> _To do_: The expected answer is the set of lines in the data below between the line holding "1411 to 1435." and the line holding "- (c): Rival: the", inclusive, written out exactly.

Items from a dataset
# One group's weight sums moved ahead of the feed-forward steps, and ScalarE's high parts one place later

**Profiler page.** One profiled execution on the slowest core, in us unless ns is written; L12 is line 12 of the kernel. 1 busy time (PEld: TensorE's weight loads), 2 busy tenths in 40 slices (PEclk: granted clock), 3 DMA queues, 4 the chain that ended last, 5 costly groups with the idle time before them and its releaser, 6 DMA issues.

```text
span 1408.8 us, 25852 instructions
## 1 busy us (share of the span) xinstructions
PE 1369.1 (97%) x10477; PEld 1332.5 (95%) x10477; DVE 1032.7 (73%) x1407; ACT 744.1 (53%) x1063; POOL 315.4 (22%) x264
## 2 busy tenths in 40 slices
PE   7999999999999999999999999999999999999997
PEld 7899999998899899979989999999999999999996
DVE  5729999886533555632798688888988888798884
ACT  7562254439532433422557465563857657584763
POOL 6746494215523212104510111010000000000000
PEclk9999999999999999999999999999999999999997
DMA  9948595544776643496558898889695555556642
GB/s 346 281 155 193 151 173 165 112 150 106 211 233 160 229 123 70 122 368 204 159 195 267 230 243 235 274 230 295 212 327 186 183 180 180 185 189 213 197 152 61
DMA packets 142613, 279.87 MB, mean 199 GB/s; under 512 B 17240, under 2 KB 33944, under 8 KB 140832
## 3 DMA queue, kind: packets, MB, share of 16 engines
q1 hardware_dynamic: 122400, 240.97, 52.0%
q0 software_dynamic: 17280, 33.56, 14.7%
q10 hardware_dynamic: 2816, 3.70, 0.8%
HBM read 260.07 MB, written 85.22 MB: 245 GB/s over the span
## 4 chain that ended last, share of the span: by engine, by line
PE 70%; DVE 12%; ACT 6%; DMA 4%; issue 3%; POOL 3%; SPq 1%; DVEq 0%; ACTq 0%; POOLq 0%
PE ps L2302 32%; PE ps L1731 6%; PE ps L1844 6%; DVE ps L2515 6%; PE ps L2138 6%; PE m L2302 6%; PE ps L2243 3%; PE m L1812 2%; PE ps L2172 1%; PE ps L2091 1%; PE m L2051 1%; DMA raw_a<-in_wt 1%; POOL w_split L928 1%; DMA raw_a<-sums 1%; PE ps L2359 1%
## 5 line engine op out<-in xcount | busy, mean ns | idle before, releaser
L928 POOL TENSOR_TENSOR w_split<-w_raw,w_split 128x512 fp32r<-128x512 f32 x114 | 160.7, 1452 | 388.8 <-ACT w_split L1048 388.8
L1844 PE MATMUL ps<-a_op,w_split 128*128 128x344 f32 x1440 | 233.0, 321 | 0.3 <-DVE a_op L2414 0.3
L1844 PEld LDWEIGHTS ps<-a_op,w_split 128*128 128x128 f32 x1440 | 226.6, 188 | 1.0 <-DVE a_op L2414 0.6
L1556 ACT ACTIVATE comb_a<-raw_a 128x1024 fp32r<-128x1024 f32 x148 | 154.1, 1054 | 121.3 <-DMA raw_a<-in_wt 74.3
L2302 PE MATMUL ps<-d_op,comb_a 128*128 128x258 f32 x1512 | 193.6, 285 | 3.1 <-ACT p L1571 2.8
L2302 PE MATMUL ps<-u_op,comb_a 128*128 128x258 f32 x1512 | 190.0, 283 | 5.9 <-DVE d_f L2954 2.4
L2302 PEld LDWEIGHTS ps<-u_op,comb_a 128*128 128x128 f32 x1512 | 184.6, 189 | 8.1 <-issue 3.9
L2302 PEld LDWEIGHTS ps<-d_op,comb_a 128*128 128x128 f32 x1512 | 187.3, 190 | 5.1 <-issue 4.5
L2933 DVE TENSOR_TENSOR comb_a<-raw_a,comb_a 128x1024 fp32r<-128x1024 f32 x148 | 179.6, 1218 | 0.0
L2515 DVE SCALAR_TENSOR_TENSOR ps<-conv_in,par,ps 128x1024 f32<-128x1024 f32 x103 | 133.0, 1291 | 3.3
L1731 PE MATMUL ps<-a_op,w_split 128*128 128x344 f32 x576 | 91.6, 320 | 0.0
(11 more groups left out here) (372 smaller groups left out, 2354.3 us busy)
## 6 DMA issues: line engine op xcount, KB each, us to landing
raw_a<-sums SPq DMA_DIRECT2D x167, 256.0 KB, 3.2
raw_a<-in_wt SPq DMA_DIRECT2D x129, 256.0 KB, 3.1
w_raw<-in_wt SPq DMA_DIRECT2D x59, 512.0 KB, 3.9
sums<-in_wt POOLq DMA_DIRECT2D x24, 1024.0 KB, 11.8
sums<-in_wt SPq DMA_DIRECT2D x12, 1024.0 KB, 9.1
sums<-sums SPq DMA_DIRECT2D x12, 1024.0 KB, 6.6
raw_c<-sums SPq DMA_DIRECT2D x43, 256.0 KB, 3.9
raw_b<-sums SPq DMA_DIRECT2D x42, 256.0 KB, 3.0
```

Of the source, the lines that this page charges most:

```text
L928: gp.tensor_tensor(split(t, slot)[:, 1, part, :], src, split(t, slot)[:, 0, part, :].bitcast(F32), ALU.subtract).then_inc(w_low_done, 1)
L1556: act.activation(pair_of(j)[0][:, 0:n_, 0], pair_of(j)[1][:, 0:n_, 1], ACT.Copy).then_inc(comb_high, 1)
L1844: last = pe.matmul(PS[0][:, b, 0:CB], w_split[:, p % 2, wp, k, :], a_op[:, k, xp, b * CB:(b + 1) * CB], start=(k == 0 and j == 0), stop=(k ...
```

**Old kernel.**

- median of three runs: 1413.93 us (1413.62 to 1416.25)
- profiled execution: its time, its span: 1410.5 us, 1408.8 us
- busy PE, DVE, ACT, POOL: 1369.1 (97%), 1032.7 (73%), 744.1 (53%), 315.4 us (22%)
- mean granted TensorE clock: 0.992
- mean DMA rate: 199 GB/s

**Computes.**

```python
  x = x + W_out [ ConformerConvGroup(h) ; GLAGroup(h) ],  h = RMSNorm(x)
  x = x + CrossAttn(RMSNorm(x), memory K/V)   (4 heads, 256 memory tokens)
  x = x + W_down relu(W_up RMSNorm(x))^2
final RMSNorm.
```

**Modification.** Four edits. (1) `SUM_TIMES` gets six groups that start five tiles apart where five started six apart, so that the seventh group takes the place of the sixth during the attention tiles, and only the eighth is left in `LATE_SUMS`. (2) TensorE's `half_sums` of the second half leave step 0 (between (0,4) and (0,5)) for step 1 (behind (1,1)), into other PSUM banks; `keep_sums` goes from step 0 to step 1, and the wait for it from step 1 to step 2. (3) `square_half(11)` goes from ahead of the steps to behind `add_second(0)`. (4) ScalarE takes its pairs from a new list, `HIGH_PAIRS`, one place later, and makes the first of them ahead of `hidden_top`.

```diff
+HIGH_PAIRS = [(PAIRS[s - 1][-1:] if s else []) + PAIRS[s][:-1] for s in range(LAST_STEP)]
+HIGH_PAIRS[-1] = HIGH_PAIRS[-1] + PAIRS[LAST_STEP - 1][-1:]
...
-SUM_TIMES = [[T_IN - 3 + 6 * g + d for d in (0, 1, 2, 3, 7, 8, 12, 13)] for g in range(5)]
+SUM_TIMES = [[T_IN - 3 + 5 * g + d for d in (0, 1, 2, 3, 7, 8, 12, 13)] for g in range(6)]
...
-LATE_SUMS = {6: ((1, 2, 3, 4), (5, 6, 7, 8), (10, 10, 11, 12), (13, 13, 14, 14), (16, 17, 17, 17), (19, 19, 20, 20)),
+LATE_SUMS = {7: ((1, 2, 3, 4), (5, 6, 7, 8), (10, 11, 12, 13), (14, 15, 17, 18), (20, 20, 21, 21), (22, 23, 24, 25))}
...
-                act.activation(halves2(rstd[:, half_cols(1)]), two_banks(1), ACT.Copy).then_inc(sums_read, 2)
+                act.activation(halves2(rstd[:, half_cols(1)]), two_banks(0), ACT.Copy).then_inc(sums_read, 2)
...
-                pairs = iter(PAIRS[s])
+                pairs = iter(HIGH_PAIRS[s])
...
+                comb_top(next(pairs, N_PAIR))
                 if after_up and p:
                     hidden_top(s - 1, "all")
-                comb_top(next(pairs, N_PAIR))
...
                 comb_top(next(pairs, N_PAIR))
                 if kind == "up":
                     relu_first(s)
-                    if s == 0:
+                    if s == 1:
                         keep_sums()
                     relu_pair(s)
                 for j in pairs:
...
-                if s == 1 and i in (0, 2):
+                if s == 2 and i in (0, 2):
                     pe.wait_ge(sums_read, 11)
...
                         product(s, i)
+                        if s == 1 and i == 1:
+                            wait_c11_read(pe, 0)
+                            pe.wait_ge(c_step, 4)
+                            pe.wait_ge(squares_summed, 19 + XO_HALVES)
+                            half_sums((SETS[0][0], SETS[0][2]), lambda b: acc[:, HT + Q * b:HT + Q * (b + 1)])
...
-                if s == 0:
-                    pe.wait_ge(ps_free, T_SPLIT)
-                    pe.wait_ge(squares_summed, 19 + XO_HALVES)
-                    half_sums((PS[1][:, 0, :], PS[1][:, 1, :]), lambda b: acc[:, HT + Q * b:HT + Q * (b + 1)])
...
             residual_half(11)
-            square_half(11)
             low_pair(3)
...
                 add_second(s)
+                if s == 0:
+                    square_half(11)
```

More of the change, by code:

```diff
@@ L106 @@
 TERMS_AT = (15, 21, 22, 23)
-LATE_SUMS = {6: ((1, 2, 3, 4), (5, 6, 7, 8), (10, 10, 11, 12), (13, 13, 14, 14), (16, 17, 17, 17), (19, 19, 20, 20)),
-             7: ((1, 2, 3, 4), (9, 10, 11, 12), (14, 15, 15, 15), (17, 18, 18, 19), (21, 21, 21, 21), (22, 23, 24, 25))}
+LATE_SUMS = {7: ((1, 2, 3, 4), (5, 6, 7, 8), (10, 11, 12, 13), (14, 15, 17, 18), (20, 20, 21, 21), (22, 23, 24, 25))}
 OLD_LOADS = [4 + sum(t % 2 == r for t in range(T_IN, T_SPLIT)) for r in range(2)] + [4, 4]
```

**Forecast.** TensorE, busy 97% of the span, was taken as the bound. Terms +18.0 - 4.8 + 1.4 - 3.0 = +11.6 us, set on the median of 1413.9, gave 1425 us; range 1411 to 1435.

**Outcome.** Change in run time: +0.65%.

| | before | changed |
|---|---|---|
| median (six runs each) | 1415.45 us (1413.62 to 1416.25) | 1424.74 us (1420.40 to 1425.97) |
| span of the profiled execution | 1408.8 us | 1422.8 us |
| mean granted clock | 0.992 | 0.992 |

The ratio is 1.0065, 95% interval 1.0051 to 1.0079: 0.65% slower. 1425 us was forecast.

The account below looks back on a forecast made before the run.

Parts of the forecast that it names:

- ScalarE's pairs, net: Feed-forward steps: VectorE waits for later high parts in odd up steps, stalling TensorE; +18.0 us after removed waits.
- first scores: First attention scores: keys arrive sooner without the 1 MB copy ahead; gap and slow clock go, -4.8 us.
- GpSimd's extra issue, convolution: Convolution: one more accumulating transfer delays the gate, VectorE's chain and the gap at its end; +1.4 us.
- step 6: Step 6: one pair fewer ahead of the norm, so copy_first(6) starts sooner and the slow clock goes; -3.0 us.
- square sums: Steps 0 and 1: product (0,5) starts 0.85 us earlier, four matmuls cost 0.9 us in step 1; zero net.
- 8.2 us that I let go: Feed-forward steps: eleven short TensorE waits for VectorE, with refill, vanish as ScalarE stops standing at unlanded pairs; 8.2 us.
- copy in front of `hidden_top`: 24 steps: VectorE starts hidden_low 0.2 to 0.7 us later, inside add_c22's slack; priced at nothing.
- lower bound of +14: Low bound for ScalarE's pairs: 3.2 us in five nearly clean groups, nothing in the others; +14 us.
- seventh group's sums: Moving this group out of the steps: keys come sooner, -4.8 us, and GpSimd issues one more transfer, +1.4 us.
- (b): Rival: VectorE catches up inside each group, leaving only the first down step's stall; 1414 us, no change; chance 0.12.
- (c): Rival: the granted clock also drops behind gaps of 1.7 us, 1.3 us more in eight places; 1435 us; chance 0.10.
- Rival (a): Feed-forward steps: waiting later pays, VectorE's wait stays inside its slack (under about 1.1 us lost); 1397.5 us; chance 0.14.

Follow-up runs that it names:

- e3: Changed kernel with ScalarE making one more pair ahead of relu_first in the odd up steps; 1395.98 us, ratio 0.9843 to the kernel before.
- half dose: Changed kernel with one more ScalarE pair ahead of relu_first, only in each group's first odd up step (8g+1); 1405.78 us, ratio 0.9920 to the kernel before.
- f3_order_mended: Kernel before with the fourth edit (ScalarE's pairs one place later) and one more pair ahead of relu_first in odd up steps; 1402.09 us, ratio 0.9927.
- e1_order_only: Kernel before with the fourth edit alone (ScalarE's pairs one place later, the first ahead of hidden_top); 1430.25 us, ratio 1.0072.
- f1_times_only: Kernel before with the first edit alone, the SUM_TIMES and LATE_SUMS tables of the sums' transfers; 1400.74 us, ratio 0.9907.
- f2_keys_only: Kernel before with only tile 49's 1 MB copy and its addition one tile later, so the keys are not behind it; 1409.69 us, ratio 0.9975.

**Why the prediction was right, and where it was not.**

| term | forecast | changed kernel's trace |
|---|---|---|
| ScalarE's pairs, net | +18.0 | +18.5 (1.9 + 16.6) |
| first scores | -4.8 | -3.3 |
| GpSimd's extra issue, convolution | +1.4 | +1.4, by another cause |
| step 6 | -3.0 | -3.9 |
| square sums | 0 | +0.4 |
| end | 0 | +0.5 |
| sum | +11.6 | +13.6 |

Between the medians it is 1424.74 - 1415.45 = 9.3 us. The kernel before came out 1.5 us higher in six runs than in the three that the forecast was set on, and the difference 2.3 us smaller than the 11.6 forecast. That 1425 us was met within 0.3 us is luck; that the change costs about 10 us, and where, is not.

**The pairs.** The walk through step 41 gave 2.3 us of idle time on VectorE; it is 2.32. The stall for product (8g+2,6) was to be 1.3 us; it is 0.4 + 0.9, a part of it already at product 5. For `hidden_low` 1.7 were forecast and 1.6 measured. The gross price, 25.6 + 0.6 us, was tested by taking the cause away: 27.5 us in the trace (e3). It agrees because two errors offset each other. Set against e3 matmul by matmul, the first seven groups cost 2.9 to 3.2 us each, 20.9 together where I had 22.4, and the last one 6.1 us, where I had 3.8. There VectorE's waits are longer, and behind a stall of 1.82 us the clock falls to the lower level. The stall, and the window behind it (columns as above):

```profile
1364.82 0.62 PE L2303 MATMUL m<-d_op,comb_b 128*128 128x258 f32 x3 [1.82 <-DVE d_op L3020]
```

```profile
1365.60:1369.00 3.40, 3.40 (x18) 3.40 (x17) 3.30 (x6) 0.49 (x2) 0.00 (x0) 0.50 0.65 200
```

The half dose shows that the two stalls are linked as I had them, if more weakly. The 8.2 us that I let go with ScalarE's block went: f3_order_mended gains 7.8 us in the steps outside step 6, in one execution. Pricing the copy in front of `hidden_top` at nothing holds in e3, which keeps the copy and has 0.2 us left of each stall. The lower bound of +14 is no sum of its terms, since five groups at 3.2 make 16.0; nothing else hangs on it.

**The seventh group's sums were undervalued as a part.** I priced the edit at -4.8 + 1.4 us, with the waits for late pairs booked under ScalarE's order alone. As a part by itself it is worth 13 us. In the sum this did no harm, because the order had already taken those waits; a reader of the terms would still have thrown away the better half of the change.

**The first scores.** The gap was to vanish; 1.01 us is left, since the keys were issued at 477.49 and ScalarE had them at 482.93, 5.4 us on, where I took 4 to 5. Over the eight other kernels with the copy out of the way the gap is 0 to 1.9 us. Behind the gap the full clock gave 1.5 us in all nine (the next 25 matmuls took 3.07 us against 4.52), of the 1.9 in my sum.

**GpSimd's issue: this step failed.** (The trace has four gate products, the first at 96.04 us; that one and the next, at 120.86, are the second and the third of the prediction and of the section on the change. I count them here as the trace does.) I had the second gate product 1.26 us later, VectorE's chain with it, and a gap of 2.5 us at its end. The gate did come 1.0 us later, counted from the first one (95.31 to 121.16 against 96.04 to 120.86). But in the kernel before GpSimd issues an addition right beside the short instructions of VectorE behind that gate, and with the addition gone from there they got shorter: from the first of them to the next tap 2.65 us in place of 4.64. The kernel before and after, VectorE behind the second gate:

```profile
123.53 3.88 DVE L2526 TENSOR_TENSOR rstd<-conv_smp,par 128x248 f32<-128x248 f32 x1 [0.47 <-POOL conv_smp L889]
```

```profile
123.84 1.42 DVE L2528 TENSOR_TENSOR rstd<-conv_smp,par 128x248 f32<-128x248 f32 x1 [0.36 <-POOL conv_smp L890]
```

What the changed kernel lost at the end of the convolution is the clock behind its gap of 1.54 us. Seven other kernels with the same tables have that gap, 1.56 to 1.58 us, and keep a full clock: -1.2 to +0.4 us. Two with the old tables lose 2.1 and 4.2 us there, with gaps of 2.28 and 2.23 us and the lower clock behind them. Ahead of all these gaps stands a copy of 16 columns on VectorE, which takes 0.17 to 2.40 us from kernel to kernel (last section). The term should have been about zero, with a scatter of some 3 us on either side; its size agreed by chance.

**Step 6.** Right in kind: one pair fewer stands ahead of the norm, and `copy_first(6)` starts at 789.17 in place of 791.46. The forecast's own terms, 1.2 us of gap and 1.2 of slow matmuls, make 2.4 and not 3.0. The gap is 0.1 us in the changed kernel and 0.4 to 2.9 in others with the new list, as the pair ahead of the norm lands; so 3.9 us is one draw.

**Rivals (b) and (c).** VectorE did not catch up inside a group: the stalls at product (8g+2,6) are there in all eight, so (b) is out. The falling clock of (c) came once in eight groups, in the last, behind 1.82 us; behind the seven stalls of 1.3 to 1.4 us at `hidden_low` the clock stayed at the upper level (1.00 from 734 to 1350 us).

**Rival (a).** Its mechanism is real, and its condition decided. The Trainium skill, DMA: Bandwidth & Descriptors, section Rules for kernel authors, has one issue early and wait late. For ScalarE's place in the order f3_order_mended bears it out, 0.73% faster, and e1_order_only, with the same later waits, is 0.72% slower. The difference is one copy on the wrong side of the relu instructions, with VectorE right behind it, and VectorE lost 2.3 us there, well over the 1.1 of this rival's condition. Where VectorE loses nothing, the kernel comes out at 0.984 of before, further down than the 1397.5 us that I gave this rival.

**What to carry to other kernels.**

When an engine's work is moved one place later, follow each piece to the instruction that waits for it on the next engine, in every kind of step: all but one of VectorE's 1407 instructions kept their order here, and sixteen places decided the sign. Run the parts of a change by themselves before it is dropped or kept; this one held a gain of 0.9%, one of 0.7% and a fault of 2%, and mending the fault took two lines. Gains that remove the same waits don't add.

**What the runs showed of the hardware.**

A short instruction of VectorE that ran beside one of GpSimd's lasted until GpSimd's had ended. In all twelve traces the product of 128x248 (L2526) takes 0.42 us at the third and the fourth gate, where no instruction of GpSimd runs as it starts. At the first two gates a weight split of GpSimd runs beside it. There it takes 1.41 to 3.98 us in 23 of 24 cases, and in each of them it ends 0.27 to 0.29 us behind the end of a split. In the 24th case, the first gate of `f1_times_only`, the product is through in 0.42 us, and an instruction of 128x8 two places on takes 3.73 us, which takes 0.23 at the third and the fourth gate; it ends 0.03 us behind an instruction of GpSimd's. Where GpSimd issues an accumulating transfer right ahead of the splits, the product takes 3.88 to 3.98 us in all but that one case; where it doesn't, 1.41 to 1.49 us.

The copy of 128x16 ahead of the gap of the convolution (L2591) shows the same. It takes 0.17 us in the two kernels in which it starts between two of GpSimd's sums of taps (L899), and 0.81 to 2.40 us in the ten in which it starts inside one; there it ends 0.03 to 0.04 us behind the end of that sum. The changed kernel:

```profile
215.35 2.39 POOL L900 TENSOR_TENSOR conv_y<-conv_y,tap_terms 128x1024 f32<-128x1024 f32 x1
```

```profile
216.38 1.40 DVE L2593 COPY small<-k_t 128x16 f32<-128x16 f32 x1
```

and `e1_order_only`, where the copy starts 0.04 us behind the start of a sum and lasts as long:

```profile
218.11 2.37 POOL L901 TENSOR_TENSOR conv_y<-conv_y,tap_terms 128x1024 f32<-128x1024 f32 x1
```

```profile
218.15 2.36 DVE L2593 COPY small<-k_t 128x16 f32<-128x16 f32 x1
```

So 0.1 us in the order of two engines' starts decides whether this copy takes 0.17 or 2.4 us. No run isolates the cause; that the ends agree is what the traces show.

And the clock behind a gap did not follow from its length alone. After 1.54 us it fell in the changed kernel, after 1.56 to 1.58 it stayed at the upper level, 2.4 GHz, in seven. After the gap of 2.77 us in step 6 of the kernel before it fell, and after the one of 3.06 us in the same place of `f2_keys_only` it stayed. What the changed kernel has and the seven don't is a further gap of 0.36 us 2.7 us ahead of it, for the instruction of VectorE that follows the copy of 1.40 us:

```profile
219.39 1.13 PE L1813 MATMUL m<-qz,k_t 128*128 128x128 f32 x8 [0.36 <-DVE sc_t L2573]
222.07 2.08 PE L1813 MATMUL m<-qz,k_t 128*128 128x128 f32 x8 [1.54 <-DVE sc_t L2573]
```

> _Solution for this exercise_:
**Forecast.** TensorE, busy 97% of the span, was taken as the bound. Terms +18.0 - 4.8 + 1.4 - 3.0 = +11.6 us, set on the median of 1413.9, gave 1425 us; range 1411 to 1435.

**Outcome.** Change in run time: +0.65%.

| | before | changed |
|---|---|---|
| median (six runs each) | 1415.45 us (1413.62 to 1416.25) | 1424.74 us (1420.40 to 1425.97) |
| span of the profiled execution | 1408.8 us | 1422.8 us |
| mean granted clock | 0.992 | 0.992 |

The ratio is 1.0065, 95% interval 1.0051 to 1.0079: 0.65% slower. 1425 us was forecast.

The account below looks back on a forecast made before the run.

Parts of the forecast that it names:

- ScalarE's pairs, net: Feed-forward steps: VectorE waits for later high parts in odd up steps, stalling TensorE; +18.0 us after removed waits.
- first scores: First attention scores: keys arrive sooner without the 1 MB copy ahead; gap and slow clock go, -4.8 us.
- GpSimd's extra issue, convolution: Convolution: one more accumulating transfer delays the gate, VectorE's chain and the gap at its end; +1.4 us.
- step 6: Step 6: one pair fewer ahead of the norm, so copy_first(6) starts sooner and the slow clock goes; -3.0 us.
- square sums: Steps 0 and 1: product (0,5) starts 0.85 us earlier, four matmuls cost 0.9 us in step 1; zero net.
- 8.2 us that I let go: Feed-forward steps: eleven short TensorE waits for VectorE, with refill, vanish as ScalarE stops standing at unlanded pairs; 8.2 us.
- copy in front of `hidden_top`: 24 steps: VectorE starts hidden_low 0.2 to 0.7 us later, inside add_c22's slack; priced at nothing.
- lower bound of +14: Low bound for ScalarE's pairs: 3.2 us in five nearly clean groups, nothing in the others; +14 us.
- seventh group's sums: Moving this group out of the steps: keys come sooner, -4.8 us, and GpSimd issues one more transfer, +1.4 us.
- (b): Rival: VectorE catches up inside each group, leaving only the first down step's stall; 1414 us, no change; chance 0.12.
- (c): Rival: the granted clock also drops behind gaps of 1.7 us, 1.3 us more in eight places; 1435 us; chance 0.10.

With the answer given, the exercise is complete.